For the word "took", copy every line of the material that includes it.

·····

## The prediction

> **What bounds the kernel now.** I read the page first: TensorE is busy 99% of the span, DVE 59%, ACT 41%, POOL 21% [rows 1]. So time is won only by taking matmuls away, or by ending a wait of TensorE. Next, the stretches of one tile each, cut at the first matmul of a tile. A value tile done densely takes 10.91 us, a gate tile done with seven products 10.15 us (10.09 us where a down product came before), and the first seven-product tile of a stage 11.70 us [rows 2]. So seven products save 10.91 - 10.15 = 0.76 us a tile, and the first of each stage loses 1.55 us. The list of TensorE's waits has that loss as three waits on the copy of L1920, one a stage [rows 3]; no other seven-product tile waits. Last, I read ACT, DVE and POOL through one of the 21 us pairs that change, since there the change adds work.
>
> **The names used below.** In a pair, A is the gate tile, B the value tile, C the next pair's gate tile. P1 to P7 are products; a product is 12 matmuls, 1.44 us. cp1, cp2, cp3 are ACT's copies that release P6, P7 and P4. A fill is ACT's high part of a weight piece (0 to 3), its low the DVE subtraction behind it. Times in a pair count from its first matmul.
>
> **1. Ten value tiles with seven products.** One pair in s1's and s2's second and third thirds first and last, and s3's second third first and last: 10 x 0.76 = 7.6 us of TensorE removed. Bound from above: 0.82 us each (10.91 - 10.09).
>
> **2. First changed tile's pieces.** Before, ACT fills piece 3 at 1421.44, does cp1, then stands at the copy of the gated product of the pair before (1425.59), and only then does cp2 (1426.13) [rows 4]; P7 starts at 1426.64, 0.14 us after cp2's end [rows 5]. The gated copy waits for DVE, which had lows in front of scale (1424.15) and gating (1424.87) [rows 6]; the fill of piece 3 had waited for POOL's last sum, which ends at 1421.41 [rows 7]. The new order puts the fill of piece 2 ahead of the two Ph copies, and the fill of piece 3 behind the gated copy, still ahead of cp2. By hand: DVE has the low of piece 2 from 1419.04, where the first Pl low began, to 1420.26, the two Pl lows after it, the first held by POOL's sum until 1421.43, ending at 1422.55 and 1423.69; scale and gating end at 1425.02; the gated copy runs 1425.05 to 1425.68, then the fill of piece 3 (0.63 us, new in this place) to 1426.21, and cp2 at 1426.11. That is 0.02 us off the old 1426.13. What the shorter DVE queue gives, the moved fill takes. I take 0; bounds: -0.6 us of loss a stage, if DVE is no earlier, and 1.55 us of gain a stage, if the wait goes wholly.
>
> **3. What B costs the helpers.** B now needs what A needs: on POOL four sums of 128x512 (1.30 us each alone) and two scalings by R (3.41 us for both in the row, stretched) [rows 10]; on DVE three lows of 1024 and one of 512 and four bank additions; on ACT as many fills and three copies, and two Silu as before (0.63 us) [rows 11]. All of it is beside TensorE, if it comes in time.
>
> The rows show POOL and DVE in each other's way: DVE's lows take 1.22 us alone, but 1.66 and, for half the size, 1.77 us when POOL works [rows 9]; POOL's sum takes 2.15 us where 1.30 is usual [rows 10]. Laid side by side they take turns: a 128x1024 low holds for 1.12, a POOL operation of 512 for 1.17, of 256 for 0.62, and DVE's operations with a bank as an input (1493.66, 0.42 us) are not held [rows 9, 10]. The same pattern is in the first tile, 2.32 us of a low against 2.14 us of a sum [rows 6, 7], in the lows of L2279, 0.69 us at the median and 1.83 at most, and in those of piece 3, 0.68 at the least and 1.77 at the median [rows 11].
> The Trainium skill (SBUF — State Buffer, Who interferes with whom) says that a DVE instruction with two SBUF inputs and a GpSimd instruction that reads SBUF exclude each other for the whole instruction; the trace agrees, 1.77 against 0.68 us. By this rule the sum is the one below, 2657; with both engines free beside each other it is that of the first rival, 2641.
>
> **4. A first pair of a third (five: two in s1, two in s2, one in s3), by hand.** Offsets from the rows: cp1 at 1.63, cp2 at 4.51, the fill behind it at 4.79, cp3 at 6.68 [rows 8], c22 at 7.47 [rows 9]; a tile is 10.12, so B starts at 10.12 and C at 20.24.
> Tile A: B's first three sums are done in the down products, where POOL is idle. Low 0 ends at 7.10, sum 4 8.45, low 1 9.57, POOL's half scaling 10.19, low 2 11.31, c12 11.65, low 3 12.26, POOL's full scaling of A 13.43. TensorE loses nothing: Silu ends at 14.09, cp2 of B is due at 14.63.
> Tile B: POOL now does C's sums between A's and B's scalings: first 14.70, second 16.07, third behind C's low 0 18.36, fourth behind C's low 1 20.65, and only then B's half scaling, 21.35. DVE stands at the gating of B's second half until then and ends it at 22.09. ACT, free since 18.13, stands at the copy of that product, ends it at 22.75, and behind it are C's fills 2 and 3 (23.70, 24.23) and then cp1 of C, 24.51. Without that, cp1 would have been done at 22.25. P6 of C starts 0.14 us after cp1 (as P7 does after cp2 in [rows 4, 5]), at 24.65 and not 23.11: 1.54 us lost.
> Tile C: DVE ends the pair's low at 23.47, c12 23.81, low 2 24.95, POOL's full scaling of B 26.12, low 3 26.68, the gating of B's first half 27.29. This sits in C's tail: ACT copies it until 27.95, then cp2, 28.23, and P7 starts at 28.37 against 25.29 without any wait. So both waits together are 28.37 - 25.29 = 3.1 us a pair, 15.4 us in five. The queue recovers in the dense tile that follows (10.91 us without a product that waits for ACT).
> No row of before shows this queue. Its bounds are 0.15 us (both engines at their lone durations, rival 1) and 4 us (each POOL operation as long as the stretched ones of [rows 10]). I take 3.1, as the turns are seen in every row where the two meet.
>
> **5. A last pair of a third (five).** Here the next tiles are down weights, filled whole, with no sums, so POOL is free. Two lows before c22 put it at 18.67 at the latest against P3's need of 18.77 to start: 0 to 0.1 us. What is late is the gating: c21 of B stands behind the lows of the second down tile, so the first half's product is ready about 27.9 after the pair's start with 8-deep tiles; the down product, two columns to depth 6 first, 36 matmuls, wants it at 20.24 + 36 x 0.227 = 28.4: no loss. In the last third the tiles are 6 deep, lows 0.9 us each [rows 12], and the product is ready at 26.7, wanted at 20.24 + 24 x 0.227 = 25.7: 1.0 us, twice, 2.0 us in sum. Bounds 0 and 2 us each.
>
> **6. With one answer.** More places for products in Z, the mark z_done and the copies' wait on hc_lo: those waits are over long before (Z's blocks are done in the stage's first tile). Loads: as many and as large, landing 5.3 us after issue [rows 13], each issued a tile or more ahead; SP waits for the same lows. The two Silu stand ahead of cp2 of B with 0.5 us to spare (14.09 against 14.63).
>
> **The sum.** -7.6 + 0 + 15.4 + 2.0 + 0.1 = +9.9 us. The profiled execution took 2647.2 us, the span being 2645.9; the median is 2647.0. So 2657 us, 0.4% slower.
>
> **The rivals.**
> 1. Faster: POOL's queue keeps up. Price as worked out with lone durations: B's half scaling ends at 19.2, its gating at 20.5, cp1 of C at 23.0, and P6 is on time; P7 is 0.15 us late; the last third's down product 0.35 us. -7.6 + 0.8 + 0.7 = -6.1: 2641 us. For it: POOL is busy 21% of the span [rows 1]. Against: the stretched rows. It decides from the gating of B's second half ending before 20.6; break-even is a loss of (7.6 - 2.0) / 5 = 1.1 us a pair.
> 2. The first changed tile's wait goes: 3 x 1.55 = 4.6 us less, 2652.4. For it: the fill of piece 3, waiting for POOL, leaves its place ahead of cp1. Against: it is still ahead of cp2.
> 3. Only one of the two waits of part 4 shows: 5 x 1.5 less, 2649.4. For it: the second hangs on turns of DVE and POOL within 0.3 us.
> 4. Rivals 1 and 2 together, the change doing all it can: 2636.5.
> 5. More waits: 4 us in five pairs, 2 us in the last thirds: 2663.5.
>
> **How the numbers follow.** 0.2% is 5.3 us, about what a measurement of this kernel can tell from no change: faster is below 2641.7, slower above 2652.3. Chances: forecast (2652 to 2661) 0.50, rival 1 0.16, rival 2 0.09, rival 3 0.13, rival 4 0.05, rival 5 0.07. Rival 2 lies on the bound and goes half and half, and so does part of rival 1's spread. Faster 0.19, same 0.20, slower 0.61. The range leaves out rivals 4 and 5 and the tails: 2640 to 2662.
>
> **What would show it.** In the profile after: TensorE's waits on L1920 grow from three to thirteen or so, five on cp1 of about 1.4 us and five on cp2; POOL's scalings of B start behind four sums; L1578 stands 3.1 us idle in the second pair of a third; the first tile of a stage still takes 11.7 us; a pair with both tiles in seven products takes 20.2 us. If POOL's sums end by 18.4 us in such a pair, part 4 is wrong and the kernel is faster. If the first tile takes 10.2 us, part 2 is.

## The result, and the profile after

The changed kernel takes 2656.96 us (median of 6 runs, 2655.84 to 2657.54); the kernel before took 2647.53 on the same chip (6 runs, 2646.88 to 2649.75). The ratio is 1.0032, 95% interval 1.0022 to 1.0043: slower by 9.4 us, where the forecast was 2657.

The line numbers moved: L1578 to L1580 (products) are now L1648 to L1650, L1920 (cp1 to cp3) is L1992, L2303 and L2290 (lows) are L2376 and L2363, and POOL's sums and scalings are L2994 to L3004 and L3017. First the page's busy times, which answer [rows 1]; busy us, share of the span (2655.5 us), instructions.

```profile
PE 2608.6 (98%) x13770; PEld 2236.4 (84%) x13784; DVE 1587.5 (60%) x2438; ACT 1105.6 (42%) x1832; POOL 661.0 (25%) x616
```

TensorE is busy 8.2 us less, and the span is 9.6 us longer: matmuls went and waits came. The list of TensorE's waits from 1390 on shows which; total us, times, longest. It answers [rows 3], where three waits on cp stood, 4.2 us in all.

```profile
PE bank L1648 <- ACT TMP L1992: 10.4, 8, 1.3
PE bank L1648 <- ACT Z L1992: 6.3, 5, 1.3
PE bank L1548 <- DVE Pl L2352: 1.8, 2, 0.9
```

·····

# SOLUTION TO THIS EXERCISE
> **The sum.** -7.6 + 0 + 15.4 + 2.0 + 0.1 = +9.9 us. The profiled execution took 2647.2 us, the span being 2645.9; the median is 2647.0. So 2657 us, 0.4% slower.
The changed kernel takes 2656.96 us (median of 6 runs, 2655.84 to 2657.54); the kernel before took 2647.53 on the same chip (6 runs, 2646.88 to 2649.75). The ratio is 1.0032, 95% interval 1.0022 to 1.0043: slower by 9.4 us, where the forecast was 2657.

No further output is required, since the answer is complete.